**DATA LISTING:**
----
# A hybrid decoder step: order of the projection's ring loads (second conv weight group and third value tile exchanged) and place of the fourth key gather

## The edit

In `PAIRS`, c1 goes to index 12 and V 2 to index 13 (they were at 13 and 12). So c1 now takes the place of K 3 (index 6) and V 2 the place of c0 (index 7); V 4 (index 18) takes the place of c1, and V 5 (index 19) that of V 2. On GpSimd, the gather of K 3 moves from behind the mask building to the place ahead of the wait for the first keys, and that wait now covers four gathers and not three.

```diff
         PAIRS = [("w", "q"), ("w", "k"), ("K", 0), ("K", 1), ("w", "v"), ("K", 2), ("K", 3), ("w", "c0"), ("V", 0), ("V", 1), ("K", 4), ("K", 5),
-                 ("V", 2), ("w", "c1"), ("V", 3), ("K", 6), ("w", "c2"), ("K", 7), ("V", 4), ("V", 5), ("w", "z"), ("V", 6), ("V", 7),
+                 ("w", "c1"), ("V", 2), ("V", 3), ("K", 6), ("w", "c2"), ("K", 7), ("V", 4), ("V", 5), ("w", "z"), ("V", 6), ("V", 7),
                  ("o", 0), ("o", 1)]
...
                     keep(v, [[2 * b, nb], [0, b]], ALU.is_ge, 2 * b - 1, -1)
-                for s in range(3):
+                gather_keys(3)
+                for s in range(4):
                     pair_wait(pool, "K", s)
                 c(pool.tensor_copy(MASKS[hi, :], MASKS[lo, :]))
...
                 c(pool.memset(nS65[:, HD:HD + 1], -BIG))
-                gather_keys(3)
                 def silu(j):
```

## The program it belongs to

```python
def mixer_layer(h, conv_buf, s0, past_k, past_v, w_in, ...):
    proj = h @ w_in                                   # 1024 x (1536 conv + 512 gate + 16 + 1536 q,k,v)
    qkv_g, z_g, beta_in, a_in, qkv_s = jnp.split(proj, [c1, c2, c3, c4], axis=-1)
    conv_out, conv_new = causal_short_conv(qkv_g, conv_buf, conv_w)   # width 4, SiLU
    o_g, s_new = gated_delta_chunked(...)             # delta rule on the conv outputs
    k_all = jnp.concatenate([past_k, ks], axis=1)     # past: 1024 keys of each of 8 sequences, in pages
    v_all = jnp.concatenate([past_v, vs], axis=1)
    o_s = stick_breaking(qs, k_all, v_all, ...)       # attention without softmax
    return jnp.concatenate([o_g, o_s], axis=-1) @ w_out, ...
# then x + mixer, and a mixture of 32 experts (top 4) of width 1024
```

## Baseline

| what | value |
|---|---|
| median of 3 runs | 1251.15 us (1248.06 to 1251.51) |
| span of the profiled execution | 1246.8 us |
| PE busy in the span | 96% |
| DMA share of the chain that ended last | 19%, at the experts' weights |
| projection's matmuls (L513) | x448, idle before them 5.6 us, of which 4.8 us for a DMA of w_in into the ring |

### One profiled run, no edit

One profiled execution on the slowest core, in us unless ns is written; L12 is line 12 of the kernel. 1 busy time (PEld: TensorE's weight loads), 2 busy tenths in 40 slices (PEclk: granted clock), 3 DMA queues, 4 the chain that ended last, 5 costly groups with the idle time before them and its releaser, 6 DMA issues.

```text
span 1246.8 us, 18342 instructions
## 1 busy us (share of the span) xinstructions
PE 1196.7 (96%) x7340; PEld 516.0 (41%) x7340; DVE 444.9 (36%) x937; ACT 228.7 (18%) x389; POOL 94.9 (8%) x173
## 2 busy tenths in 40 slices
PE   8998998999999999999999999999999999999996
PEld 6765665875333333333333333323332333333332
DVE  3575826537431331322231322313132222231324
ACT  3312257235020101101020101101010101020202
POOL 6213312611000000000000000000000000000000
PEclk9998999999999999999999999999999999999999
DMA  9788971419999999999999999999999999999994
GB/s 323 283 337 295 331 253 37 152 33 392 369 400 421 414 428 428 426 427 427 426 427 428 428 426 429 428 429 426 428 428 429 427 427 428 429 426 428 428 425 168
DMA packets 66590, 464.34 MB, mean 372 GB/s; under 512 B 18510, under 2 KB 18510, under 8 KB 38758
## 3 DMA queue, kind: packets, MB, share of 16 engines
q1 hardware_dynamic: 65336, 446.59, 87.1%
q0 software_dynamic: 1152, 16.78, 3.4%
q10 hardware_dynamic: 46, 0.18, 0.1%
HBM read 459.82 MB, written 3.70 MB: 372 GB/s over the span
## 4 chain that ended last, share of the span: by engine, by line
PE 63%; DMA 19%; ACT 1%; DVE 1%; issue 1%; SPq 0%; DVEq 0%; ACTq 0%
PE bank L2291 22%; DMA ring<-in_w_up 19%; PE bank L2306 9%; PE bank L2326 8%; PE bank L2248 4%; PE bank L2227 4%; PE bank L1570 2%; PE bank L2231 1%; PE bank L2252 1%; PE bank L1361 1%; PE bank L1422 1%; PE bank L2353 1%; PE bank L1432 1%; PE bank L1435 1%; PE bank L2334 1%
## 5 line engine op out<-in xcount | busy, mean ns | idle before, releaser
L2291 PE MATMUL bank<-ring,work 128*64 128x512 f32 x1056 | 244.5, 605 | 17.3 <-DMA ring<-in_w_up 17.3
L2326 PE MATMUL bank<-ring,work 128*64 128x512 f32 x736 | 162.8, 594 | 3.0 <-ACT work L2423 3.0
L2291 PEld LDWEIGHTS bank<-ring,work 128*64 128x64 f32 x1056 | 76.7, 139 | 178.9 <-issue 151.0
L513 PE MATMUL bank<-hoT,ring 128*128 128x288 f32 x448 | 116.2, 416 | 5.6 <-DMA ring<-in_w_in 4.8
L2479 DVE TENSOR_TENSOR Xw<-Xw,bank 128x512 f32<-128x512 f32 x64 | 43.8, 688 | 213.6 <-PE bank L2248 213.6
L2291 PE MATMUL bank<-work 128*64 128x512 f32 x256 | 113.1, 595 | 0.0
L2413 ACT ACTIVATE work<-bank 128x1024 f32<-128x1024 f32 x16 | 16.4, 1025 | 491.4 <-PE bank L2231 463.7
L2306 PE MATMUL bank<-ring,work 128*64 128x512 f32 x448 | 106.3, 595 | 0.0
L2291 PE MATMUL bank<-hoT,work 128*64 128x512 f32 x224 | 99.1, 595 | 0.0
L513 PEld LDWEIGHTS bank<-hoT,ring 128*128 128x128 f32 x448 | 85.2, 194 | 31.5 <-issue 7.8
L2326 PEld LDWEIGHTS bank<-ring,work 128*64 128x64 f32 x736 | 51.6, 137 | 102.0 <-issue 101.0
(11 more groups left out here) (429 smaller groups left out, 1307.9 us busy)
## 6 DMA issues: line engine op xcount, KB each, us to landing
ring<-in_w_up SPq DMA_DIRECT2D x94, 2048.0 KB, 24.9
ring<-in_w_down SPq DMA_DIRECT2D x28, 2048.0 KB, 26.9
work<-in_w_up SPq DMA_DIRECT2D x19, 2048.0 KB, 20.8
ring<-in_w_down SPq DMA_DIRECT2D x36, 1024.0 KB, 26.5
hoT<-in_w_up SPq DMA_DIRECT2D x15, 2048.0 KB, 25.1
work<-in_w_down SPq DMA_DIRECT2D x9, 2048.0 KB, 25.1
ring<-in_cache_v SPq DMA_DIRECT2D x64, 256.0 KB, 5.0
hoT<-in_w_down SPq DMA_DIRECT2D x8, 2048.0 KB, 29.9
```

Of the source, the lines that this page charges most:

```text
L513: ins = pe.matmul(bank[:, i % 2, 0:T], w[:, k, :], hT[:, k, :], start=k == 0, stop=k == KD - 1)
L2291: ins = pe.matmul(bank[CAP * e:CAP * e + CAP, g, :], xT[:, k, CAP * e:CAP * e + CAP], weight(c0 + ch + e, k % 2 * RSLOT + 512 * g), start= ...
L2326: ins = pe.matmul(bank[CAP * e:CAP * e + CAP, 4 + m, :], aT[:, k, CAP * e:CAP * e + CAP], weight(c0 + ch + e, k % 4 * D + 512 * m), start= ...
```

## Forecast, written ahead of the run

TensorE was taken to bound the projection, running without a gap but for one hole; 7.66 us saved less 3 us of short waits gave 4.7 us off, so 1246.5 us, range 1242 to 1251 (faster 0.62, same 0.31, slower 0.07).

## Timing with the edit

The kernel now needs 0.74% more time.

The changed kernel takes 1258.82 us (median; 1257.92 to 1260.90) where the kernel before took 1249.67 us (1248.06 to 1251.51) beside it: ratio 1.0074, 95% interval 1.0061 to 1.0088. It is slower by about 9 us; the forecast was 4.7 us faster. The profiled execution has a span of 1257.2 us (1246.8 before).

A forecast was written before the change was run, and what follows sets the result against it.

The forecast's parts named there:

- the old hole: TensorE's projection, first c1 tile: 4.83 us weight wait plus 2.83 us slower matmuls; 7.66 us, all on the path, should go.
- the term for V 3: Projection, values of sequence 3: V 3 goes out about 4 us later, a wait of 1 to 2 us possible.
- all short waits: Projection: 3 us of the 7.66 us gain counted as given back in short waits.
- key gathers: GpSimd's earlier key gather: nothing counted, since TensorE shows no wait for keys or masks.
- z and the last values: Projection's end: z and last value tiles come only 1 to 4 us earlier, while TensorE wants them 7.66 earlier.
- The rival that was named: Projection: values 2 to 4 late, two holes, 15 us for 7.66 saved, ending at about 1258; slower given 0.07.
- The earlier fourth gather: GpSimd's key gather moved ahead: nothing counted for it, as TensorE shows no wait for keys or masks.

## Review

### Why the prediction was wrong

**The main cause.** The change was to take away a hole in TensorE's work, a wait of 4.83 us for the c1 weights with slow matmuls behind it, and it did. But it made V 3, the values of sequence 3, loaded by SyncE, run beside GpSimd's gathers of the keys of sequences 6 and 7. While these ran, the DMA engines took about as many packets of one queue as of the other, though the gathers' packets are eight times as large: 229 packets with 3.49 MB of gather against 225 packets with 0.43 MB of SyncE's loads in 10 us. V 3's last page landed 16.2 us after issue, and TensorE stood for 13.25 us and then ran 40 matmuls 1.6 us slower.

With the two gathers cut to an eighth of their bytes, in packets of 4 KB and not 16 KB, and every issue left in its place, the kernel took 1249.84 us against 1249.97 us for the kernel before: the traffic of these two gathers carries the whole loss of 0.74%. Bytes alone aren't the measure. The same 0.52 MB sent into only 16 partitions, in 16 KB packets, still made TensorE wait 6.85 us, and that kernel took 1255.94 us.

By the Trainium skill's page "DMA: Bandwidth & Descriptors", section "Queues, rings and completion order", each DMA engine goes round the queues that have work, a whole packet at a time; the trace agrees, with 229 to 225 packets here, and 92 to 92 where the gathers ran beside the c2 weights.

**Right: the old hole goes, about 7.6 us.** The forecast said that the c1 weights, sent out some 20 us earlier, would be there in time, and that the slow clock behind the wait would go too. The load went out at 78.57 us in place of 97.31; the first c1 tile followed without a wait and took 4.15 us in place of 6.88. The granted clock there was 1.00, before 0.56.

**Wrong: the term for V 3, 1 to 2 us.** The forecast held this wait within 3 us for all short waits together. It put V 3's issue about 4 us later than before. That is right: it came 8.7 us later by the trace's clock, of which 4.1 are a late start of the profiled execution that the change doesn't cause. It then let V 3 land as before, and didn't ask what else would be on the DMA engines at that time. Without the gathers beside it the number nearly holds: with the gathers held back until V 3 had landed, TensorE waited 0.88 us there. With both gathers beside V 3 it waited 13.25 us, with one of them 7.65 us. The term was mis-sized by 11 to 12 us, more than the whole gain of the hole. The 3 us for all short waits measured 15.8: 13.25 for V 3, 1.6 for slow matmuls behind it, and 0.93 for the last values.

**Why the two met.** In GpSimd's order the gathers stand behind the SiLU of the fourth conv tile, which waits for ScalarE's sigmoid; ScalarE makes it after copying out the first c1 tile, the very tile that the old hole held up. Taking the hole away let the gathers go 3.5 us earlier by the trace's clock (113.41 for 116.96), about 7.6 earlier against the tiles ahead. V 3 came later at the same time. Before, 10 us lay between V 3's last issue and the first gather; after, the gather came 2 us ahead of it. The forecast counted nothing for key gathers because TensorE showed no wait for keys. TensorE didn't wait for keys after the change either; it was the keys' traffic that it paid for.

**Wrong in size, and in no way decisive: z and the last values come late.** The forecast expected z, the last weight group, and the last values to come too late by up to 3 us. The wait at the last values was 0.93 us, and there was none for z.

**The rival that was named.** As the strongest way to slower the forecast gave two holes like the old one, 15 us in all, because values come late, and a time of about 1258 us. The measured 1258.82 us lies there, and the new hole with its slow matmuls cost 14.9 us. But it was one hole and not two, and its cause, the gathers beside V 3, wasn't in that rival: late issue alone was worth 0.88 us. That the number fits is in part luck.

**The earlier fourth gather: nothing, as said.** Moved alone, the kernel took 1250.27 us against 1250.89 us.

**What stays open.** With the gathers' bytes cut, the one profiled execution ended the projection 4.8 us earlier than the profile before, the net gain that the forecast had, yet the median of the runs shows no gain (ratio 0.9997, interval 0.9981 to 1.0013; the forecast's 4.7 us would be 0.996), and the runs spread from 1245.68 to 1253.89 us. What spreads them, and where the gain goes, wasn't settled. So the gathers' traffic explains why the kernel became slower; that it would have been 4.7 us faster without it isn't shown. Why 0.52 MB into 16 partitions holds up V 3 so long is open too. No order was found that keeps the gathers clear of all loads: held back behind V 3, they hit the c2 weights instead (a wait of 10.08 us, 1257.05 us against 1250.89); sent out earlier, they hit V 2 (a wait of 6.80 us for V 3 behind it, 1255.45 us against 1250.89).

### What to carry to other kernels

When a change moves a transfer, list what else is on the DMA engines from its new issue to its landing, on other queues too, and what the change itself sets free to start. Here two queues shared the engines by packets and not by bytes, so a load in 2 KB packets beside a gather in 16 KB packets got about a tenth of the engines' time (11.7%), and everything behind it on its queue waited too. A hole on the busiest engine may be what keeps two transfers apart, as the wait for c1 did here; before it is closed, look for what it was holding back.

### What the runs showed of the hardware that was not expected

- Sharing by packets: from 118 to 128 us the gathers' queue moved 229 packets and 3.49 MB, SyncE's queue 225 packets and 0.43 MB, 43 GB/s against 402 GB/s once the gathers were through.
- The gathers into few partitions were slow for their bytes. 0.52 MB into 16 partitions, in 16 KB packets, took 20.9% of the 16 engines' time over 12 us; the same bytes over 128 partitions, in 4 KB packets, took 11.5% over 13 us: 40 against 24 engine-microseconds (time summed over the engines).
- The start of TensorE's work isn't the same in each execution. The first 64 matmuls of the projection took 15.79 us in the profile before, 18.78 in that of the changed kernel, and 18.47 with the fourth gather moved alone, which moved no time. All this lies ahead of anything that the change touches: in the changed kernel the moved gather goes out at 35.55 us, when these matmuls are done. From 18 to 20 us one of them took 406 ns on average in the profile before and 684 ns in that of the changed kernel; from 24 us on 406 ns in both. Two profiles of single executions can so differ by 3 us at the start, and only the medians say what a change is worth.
----
**INSTRUCTIONS FOR THE TASK:**
Output each line of the records above exactly, beginning at the first, and stop once the line containing "## The edit" has been output.

**RESULT OF THE EXERCISE:**
# A hybrid decoder step: order of the projection's ring loads (second conv weight group and third value tile exchanged) and place of the fourth key gather

## The edit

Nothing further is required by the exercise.